▸ What needs to be done: The answer consists of one number: how many lines of the data below include the string "after".

Stored items from a collection
####
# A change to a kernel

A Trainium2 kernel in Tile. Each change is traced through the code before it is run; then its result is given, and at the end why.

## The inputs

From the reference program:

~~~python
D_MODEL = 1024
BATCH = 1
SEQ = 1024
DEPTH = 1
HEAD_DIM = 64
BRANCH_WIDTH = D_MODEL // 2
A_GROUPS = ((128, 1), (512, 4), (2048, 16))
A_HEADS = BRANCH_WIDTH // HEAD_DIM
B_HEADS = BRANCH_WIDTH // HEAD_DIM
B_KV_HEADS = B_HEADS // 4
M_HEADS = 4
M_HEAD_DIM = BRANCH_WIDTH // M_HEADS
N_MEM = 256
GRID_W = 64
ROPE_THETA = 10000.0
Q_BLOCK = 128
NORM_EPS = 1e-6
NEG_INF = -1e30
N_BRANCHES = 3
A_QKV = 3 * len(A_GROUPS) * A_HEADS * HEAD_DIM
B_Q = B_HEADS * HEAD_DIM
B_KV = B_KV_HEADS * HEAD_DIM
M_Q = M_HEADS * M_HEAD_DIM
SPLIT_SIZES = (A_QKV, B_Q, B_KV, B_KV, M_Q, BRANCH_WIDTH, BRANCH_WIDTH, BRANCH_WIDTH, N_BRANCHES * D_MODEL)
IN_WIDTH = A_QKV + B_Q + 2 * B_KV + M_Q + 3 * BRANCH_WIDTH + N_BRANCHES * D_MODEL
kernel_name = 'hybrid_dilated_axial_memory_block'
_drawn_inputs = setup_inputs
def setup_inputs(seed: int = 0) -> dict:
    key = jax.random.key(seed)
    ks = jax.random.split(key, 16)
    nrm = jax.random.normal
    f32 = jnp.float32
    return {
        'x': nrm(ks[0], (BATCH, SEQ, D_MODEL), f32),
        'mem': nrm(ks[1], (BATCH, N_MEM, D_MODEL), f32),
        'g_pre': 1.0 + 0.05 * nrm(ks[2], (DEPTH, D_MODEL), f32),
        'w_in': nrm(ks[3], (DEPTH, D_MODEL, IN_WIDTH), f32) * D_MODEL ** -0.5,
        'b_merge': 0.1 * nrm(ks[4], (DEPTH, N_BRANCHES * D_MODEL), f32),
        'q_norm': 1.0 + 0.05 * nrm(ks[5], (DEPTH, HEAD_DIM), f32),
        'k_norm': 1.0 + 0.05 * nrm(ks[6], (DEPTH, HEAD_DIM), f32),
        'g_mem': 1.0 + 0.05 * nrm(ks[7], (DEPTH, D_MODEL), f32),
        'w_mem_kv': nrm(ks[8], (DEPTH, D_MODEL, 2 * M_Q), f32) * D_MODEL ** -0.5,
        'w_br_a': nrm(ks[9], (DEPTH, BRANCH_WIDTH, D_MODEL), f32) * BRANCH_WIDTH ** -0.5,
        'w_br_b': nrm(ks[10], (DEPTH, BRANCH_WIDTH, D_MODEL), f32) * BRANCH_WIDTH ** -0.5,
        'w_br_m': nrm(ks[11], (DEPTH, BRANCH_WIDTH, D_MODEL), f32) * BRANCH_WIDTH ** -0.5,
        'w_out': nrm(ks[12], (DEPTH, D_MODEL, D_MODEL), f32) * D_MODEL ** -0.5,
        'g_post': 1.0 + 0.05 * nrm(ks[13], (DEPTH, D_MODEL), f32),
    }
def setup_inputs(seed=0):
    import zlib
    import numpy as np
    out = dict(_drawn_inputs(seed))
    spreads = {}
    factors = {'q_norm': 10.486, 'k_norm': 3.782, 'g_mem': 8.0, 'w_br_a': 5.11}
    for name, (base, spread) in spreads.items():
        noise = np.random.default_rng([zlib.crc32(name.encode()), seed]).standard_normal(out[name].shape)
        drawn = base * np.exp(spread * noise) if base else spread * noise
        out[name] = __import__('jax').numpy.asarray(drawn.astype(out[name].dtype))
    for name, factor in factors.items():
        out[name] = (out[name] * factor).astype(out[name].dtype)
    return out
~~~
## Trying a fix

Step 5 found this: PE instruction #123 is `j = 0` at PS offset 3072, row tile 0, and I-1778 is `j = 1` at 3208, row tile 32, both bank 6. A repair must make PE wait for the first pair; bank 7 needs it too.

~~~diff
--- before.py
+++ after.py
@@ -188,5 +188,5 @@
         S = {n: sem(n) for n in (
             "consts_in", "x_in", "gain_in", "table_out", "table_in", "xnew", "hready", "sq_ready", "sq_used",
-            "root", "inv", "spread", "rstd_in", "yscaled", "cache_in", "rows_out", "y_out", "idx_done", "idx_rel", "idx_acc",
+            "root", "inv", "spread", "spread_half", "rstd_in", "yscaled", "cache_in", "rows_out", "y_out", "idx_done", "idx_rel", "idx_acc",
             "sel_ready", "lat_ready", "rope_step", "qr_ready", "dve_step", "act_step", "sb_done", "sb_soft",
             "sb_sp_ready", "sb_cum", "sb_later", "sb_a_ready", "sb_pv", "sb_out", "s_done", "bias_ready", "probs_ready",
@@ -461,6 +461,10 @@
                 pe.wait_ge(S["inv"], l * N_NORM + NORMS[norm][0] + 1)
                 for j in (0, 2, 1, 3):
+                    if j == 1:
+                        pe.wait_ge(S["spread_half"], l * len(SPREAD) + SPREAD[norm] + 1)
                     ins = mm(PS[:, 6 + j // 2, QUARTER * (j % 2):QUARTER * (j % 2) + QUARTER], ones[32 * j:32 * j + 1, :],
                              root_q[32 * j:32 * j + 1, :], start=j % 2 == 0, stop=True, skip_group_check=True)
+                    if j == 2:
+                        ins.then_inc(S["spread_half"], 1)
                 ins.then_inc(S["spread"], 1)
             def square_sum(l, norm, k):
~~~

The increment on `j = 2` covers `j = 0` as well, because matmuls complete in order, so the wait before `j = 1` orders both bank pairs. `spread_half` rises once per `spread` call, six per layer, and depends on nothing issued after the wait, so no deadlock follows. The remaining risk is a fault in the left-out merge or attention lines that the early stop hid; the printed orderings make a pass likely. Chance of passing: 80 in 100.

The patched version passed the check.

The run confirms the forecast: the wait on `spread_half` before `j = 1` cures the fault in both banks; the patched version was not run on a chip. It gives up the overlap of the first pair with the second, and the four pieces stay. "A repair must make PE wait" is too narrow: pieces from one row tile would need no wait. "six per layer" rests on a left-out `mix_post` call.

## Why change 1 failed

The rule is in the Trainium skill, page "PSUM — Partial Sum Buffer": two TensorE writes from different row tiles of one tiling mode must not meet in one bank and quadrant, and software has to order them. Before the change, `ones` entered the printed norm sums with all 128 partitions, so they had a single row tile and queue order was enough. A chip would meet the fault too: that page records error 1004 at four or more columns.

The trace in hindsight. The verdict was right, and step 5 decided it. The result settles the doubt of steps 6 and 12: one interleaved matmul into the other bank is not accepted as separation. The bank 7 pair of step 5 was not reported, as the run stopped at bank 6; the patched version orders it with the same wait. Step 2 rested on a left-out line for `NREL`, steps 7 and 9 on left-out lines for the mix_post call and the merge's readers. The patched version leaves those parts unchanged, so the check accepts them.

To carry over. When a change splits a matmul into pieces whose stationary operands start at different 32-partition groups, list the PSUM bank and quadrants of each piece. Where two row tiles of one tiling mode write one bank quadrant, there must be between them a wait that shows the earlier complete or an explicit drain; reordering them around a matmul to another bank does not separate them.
####
▸ Result of the task: 2